## [Records shown]
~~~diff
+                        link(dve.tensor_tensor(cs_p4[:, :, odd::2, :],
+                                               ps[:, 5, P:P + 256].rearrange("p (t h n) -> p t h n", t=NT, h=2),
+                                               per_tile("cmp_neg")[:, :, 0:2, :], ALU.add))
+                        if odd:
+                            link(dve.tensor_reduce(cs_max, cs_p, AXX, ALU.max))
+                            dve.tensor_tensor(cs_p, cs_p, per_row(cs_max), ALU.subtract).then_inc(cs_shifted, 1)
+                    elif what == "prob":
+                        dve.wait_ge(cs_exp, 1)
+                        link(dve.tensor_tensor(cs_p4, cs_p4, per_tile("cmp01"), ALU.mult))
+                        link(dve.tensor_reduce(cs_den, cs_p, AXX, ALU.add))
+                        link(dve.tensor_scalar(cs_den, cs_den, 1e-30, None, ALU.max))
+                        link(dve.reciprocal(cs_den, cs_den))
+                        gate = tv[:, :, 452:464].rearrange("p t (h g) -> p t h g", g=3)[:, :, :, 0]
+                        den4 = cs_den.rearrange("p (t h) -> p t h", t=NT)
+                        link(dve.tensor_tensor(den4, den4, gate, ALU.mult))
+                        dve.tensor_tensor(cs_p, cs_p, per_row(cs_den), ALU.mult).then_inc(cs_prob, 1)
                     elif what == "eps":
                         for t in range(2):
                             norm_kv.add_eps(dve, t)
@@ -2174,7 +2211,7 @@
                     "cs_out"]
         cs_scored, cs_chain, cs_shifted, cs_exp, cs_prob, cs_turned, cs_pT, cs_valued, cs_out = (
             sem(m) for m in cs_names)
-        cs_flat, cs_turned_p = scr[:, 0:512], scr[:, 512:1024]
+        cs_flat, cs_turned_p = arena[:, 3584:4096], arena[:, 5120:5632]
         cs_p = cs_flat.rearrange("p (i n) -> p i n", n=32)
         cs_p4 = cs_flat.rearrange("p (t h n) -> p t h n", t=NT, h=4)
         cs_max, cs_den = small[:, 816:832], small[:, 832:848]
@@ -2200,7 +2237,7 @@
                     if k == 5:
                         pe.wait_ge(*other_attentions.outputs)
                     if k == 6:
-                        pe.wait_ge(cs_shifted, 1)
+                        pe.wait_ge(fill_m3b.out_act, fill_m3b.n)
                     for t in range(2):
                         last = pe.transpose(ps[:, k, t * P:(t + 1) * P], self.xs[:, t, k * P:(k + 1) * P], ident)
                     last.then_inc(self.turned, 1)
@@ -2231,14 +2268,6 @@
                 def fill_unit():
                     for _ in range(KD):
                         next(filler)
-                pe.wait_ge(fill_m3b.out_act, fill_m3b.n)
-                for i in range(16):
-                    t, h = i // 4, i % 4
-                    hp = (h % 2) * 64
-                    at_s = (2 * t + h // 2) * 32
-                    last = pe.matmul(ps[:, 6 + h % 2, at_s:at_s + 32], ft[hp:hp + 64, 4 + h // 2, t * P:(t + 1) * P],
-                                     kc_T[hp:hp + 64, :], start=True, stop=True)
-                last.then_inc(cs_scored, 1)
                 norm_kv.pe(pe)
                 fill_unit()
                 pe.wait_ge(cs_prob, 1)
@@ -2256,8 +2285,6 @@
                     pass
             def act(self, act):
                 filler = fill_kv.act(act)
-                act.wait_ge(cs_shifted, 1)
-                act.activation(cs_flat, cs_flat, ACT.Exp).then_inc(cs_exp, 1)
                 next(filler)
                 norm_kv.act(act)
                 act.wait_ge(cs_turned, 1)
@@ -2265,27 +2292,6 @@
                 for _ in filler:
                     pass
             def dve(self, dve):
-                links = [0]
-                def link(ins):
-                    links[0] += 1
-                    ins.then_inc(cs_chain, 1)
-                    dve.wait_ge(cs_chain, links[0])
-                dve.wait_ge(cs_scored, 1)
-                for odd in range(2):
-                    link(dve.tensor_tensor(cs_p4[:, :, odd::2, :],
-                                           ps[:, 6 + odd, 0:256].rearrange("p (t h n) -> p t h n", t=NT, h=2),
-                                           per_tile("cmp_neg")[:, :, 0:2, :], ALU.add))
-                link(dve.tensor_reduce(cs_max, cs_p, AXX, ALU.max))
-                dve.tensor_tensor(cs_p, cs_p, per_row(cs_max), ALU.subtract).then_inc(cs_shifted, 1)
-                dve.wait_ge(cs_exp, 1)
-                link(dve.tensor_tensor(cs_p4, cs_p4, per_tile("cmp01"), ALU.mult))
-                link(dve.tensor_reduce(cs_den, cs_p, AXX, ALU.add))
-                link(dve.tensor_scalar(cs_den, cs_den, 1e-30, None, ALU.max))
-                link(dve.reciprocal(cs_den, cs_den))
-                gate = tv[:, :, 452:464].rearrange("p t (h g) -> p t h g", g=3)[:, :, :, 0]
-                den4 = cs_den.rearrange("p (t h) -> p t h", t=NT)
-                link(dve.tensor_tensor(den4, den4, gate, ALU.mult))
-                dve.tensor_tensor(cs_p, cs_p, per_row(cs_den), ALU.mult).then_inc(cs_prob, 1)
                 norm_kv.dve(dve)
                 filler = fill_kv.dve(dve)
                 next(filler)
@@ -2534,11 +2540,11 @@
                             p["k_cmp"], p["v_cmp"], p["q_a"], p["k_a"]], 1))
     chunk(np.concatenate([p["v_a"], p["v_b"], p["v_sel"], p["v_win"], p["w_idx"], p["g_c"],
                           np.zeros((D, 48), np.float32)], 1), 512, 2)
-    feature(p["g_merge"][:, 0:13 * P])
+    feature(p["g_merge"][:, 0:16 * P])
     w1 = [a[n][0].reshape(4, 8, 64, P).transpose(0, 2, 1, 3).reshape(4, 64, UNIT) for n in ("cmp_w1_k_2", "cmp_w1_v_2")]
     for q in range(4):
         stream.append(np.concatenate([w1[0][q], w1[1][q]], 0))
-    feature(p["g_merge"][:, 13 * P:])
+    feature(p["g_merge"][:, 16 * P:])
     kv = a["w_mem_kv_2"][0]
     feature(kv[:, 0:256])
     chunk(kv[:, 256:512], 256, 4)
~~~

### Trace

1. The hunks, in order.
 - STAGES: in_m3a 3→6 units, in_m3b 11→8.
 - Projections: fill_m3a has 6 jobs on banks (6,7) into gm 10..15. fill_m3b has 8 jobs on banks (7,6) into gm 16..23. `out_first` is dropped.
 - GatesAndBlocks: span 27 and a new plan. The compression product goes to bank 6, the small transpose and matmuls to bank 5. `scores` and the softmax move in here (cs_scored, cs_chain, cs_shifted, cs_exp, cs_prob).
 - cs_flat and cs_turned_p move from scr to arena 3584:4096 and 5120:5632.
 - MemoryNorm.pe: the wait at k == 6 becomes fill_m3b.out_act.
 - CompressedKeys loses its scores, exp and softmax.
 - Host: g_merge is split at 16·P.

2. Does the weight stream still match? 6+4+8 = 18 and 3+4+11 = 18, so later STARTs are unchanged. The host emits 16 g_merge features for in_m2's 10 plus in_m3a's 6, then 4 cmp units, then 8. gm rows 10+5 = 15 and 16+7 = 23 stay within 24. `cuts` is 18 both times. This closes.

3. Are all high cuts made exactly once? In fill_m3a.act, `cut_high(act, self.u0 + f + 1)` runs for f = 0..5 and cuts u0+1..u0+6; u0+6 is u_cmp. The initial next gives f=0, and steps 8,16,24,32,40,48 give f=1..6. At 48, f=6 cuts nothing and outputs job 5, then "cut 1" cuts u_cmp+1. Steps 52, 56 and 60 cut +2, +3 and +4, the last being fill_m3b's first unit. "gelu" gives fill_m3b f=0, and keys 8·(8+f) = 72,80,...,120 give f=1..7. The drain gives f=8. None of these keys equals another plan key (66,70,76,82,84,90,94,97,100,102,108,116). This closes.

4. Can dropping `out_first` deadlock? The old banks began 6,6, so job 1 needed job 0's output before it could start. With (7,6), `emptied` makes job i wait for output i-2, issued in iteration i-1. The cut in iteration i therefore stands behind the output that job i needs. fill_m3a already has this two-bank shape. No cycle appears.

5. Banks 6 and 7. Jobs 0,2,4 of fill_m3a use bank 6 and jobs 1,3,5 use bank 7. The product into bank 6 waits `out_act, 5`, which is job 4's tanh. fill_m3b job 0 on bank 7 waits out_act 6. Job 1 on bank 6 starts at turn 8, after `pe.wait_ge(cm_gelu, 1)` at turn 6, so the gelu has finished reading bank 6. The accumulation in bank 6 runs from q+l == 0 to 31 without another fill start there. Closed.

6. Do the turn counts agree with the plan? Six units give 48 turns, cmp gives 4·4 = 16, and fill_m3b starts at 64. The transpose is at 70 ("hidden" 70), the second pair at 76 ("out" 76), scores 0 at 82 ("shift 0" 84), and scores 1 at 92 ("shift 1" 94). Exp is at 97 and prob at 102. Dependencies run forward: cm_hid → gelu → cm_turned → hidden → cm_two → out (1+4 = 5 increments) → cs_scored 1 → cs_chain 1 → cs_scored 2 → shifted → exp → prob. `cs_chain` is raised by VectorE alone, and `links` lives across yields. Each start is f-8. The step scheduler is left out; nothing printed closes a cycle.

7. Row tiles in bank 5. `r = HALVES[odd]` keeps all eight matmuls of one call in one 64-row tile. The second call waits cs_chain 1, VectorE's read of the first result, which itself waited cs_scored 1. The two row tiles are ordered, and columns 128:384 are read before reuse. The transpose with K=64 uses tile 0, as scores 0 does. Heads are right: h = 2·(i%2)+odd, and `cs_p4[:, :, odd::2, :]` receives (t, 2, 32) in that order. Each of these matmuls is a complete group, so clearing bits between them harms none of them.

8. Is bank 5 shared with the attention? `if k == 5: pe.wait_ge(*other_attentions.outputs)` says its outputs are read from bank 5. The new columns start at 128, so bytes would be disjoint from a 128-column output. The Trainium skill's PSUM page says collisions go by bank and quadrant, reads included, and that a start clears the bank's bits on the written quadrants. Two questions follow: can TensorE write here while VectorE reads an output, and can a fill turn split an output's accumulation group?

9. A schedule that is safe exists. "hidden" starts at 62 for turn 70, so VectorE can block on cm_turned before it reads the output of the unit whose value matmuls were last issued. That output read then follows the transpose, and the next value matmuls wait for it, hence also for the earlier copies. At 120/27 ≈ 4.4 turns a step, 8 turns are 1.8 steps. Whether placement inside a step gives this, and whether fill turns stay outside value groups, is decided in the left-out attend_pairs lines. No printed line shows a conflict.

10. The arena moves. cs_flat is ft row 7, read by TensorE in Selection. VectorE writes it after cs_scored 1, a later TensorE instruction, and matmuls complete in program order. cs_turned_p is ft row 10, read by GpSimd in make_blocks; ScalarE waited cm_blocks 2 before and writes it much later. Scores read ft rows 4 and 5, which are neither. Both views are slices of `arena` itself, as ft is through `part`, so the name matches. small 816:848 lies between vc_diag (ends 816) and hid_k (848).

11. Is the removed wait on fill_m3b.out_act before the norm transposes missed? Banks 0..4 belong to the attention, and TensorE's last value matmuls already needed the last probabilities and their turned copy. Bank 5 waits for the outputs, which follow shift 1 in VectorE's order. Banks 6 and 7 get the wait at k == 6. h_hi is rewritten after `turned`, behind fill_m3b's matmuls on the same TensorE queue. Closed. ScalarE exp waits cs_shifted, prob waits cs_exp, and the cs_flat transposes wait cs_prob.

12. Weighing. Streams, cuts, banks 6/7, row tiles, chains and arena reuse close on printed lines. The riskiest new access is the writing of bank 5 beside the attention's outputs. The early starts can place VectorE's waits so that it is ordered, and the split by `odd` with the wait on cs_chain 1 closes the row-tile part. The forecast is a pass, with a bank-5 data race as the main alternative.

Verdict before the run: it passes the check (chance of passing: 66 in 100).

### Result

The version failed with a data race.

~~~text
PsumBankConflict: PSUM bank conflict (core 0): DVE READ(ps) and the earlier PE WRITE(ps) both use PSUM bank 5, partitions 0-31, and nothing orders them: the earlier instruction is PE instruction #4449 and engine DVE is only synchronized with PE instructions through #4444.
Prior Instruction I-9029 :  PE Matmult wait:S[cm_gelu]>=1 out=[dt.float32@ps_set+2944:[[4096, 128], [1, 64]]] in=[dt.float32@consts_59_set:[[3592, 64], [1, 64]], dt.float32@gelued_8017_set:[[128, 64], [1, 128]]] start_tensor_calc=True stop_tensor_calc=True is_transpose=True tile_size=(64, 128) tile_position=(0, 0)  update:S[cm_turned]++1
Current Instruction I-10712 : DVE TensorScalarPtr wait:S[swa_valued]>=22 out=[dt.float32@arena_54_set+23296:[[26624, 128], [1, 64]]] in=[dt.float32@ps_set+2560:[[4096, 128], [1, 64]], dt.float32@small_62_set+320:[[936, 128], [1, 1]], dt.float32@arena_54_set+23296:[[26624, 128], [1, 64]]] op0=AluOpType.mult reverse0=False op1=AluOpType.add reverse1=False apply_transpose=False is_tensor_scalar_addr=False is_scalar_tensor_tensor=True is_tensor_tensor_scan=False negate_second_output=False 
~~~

## [Problem to solve]
Look through the preceding entries for the word "earlier". Report how many lines hold it, and only that number.

## [Response area]
2